__Available data__:

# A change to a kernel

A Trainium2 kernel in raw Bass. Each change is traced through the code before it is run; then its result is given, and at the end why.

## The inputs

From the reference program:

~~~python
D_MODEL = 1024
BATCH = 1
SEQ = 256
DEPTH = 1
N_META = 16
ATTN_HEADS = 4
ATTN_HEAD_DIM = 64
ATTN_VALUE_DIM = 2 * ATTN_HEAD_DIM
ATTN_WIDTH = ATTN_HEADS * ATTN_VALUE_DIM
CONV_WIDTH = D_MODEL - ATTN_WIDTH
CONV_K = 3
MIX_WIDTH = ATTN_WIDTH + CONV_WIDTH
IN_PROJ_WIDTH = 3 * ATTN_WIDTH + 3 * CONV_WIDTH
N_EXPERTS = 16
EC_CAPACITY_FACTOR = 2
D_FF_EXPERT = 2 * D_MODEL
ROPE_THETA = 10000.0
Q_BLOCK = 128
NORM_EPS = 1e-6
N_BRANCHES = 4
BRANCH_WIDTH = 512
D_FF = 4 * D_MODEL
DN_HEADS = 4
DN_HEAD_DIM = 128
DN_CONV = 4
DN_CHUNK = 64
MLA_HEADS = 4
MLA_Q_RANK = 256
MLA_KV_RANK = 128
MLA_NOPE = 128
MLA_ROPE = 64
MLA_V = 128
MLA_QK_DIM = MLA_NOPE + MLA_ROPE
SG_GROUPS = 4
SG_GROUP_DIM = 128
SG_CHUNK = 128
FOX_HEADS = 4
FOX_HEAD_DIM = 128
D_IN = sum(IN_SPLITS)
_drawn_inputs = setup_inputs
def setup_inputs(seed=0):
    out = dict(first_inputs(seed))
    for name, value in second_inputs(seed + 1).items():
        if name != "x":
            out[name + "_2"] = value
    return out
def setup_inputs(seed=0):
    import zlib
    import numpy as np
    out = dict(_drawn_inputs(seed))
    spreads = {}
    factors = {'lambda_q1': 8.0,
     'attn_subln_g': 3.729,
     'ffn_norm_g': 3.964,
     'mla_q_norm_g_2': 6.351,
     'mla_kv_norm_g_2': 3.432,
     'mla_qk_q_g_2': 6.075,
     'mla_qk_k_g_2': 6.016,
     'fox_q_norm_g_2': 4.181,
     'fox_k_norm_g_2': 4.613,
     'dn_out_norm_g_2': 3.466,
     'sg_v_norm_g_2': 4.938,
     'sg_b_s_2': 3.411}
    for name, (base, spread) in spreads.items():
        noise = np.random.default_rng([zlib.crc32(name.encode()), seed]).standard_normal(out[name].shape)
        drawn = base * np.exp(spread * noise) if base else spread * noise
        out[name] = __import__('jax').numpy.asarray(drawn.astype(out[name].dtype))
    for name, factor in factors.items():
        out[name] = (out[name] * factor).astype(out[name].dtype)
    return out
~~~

__What needs to be done__: Would you show each line of the material above that contains the string "items"?

__Finished exercise__:
    for name, value in second_inputs(seed + 1).items():
    for name, (base, spread) in spreads.items():
    for name, factor in factors.items():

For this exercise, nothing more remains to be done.